§ Task description: Examine each line of the data. Copy the line if it includes the word "five".

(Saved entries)
▼
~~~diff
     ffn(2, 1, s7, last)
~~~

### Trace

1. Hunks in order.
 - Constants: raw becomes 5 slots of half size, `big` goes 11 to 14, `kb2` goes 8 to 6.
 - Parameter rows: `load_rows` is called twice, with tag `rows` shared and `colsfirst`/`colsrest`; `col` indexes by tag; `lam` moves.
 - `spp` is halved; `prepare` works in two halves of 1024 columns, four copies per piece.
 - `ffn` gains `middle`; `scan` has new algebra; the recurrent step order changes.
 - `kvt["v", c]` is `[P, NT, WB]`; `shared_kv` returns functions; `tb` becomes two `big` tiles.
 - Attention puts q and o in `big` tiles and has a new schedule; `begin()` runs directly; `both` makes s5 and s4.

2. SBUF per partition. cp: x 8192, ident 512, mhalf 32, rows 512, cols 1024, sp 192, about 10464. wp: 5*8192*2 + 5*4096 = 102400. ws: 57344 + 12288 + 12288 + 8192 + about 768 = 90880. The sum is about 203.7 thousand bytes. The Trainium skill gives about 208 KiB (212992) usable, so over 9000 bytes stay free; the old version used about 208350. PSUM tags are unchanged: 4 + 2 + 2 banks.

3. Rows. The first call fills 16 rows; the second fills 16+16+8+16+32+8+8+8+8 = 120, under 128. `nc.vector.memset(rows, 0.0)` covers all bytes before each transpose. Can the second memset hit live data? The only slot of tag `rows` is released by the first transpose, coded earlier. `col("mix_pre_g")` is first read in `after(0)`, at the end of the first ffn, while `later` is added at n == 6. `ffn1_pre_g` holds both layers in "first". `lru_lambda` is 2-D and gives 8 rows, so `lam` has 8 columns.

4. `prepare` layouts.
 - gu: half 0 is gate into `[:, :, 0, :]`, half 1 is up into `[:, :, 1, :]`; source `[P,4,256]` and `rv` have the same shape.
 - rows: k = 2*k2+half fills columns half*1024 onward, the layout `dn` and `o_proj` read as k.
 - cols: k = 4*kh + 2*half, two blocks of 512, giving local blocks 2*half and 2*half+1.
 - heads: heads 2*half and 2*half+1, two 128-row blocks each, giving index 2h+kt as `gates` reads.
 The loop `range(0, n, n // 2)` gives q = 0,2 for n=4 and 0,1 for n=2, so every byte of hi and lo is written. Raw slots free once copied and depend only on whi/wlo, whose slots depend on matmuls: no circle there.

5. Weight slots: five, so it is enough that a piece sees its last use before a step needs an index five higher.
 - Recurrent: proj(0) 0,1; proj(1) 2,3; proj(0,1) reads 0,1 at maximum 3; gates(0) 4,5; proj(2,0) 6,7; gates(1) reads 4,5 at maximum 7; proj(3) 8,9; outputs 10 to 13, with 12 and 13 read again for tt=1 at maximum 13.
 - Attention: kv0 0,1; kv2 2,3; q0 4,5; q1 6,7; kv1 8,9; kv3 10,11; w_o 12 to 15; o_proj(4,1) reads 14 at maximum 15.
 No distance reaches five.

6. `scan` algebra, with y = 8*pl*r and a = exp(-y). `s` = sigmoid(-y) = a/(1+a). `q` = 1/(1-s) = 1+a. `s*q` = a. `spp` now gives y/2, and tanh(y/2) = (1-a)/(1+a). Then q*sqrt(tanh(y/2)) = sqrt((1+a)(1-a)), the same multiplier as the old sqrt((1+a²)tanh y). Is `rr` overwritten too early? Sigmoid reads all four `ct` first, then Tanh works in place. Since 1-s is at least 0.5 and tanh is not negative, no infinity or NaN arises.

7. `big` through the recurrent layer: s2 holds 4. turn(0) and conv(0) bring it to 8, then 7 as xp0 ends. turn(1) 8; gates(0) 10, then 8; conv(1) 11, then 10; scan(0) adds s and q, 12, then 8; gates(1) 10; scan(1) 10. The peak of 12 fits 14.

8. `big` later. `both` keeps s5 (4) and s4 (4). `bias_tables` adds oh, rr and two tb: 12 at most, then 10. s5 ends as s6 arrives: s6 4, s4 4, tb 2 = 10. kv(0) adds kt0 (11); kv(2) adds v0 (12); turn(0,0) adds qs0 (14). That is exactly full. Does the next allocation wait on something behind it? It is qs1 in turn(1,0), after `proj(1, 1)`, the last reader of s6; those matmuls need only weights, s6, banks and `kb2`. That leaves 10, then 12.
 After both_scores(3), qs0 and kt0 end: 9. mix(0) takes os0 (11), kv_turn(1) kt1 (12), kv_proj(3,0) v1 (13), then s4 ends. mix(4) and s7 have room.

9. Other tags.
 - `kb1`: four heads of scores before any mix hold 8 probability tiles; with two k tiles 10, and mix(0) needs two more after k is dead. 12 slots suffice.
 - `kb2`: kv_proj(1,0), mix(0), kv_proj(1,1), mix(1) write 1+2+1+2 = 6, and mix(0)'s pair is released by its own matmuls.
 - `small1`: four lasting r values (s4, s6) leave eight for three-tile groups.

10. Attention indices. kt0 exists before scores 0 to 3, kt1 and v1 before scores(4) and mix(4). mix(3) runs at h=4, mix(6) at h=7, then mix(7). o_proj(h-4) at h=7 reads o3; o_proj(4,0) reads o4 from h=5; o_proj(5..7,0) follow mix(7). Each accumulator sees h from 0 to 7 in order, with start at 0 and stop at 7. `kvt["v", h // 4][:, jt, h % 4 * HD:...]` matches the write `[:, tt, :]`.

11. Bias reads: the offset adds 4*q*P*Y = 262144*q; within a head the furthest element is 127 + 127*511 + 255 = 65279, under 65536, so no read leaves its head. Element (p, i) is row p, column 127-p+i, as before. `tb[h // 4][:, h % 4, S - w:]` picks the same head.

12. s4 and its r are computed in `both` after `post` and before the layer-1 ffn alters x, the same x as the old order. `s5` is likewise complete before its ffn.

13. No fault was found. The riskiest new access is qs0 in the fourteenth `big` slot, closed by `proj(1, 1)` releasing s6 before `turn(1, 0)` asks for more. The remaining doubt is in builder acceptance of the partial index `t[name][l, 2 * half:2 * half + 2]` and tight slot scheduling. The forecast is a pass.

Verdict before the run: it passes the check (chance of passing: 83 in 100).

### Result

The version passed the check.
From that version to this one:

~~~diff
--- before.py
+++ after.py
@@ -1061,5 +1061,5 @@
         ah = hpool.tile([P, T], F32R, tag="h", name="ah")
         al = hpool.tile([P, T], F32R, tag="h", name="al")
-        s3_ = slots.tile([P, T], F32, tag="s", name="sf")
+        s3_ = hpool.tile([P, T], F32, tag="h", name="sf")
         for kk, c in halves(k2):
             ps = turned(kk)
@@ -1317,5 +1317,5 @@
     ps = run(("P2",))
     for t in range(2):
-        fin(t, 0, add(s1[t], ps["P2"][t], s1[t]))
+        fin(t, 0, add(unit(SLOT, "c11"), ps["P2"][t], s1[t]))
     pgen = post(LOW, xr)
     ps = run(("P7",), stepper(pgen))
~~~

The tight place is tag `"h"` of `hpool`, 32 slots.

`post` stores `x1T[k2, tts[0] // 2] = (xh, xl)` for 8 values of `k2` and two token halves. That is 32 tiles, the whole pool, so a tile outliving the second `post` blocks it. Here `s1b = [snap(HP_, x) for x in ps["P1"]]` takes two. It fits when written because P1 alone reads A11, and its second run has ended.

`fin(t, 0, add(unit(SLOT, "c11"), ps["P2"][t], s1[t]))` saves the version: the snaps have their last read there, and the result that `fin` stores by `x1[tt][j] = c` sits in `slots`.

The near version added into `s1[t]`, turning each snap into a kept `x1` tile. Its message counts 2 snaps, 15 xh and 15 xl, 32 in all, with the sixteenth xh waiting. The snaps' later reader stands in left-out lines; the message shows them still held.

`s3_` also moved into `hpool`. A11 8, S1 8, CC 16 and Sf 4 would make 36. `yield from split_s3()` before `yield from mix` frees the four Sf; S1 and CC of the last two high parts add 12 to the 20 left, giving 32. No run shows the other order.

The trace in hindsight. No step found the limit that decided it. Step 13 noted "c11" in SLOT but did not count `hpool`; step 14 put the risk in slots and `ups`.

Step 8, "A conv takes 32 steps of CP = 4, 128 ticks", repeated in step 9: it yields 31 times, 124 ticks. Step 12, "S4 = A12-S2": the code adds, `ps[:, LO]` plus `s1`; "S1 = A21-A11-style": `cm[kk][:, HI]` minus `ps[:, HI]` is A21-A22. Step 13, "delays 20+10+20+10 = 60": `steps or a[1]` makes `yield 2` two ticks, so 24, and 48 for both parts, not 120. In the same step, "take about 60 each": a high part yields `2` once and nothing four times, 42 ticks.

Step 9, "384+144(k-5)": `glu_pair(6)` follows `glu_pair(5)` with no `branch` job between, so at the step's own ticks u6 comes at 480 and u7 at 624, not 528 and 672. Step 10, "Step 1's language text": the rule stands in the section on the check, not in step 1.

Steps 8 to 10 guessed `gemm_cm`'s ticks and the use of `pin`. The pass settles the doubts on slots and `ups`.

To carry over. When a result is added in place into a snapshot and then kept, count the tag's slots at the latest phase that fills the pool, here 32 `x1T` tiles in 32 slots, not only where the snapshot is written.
▲
§ Finished exercise:
5. Weight slots: five, so it is enough that a piece sees its last use before a step needs an index five higher.
 No distance reaches five.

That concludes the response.